Dataset items:
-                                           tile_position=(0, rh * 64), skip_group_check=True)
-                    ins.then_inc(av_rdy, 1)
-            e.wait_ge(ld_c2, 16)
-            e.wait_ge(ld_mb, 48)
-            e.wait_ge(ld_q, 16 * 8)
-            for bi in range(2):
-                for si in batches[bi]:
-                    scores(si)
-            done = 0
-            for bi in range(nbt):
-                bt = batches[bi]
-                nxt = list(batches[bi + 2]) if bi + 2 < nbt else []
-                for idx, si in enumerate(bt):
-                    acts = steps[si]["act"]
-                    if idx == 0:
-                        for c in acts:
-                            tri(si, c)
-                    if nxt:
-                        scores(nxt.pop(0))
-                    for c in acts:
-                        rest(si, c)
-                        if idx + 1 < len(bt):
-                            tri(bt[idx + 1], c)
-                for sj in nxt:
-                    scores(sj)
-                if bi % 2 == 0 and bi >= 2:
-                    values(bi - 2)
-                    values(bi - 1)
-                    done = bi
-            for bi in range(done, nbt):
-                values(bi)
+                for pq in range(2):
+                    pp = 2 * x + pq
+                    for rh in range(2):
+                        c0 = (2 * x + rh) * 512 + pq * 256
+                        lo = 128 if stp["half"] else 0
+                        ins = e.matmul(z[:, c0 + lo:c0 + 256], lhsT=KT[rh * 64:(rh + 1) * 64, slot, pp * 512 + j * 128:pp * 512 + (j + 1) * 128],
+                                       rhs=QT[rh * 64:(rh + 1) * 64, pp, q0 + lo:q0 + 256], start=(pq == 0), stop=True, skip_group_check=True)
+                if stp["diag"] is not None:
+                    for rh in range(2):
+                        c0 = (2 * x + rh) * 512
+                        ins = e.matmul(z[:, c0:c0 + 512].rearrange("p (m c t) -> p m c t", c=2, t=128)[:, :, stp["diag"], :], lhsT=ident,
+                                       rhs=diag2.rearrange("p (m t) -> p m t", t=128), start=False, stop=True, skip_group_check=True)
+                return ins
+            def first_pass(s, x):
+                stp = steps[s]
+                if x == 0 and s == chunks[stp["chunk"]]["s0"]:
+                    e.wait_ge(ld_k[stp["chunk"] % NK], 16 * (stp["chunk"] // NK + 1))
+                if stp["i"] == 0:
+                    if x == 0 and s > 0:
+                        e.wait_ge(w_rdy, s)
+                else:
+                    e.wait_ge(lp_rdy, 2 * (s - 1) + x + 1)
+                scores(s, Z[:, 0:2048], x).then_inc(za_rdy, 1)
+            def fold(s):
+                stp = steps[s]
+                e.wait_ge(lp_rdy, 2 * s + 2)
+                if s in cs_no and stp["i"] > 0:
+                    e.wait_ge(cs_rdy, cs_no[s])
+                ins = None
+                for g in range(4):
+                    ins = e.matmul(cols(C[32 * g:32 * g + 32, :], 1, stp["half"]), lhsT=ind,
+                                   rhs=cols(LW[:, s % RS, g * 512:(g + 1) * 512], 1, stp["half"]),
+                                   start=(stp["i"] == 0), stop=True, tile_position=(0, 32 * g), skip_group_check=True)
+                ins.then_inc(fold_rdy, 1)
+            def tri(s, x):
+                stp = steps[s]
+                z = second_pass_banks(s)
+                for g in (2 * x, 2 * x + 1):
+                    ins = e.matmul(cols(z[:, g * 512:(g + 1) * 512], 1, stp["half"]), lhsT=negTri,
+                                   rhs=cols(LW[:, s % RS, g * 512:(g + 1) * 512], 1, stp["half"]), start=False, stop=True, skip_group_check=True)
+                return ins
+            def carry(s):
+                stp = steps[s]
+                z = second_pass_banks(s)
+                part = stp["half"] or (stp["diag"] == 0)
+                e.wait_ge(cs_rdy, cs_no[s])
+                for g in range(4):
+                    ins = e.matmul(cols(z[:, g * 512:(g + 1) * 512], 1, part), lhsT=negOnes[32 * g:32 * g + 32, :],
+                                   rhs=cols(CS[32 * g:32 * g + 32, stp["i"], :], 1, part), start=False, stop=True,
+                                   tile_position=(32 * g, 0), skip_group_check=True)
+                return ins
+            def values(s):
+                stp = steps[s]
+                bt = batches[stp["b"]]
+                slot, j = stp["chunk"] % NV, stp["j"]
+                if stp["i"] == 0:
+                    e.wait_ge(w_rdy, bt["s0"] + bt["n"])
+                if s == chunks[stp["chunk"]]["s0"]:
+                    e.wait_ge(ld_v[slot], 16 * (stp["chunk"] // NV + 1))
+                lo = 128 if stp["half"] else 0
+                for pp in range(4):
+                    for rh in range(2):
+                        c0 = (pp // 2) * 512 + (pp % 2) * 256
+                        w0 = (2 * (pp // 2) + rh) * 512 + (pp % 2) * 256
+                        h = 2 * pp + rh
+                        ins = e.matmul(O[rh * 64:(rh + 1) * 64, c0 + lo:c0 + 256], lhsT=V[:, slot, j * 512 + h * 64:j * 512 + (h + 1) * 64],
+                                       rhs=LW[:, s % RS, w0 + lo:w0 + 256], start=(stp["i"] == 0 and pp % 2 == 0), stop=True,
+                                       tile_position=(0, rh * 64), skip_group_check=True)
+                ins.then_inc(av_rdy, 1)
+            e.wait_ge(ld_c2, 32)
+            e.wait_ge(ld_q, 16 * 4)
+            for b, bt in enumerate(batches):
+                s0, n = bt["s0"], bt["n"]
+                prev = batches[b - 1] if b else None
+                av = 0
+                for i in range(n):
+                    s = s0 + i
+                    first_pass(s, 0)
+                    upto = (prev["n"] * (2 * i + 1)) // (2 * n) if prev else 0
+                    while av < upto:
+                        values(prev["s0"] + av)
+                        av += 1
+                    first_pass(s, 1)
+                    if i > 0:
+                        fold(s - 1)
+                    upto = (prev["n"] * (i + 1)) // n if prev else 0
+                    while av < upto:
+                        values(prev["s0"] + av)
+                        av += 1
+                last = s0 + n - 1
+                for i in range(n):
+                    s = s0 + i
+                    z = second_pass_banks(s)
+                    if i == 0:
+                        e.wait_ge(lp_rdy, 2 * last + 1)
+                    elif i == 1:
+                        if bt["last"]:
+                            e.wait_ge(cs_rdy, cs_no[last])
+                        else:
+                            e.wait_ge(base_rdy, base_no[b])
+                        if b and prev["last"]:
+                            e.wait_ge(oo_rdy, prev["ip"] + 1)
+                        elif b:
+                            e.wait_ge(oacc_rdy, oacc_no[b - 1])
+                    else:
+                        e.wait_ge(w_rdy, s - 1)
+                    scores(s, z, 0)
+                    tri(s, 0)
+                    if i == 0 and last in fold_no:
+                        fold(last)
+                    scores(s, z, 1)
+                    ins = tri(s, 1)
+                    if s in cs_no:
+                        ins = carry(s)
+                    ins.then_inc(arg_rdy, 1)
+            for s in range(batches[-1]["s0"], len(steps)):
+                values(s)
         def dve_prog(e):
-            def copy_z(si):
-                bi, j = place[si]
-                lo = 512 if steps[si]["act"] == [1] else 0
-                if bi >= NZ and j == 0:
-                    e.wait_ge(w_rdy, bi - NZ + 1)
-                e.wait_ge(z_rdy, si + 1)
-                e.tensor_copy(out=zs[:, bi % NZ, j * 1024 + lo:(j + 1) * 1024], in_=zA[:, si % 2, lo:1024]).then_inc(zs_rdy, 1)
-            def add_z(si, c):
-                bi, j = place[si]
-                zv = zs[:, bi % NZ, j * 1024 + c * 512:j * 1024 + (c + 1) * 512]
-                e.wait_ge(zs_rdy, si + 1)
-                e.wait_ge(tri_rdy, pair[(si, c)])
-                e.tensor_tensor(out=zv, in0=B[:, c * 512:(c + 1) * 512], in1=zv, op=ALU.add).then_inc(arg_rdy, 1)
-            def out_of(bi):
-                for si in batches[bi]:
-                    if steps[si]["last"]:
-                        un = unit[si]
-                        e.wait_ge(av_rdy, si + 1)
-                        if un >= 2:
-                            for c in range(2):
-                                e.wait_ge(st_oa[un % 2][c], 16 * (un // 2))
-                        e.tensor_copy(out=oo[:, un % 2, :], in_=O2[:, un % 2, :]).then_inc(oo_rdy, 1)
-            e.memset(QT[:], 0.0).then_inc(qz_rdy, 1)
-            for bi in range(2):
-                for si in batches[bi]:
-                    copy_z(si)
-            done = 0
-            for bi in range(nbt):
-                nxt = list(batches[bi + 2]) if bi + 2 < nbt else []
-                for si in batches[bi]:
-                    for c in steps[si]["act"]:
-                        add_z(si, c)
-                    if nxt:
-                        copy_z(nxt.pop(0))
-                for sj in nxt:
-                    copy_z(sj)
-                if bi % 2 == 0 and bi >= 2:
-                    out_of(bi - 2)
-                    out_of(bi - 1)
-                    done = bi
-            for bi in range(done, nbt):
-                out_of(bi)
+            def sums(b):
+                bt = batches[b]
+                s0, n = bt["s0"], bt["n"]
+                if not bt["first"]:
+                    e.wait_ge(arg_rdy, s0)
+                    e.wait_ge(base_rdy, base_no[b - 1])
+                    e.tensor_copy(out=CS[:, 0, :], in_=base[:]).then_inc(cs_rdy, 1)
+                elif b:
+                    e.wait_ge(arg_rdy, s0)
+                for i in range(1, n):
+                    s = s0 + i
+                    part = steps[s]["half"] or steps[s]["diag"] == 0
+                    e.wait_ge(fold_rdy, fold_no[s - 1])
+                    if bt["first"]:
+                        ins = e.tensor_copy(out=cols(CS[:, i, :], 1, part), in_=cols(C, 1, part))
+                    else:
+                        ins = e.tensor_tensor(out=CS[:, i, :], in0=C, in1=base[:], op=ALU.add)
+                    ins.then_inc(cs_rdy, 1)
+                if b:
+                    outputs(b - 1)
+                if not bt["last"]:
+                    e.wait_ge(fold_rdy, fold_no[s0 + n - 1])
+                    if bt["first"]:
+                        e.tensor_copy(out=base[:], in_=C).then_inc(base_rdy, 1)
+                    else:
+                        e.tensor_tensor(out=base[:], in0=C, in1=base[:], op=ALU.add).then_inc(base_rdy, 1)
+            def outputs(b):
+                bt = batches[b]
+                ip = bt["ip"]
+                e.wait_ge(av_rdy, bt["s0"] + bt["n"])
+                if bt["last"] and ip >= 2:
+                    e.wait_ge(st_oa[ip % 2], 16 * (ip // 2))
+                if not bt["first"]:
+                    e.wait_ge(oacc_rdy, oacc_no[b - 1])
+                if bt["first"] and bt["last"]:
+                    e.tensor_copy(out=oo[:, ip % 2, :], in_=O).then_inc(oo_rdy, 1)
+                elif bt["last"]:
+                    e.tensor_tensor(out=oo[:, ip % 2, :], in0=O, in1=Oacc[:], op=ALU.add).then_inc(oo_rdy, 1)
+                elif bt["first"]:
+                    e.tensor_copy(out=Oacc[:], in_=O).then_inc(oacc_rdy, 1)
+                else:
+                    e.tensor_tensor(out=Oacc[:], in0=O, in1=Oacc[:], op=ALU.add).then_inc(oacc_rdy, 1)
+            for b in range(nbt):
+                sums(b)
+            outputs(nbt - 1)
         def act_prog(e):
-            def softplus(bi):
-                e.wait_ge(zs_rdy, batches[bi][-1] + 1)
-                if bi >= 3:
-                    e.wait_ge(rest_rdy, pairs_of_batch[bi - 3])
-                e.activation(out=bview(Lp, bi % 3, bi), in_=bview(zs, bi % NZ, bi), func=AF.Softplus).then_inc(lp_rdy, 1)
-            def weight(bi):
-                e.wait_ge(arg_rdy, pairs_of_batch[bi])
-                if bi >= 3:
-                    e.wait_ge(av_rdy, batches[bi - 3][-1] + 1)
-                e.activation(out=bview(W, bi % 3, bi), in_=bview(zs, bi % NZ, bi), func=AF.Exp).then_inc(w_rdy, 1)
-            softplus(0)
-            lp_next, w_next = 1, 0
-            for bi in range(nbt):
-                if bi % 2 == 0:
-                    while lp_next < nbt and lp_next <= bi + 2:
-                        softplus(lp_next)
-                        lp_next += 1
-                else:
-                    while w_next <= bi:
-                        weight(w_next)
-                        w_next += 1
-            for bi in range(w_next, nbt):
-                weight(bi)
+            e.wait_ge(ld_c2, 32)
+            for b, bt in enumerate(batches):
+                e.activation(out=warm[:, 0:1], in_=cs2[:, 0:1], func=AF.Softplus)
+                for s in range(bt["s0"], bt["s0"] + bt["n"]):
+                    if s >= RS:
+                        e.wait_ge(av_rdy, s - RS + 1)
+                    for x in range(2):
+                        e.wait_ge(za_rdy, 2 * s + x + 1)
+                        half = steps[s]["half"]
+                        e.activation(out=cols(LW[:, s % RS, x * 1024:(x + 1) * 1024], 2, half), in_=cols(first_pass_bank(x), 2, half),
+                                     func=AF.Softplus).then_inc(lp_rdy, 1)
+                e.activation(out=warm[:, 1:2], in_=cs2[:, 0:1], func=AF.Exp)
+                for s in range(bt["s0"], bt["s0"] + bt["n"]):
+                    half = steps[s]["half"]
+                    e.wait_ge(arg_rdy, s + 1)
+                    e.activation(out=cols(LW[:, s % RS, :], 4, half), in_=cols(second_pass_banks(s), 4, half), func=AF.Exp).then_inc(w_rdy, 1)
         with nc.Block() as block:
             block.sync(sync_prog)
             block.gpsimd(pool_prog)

What the exercise asks =>
Where the string "False" turns up in a line of the data above, copy that whole line.

Response to the exercise =>
+                                       rhs=diag2.rearrange("p (m t) -> p m t", t=128), start=False, stop=True, skip_group_check=True)
+                                   rhs=cols(LW[:, s % RS, g * 512:(g + 1) * 512], 1, stp["half"]), start=False, stop=True, skip_group_check=True)
+                                   rhs=cols(CS[32 * g:32 * g + 32, stp["i"], :], 1, part), start=False, stop=True,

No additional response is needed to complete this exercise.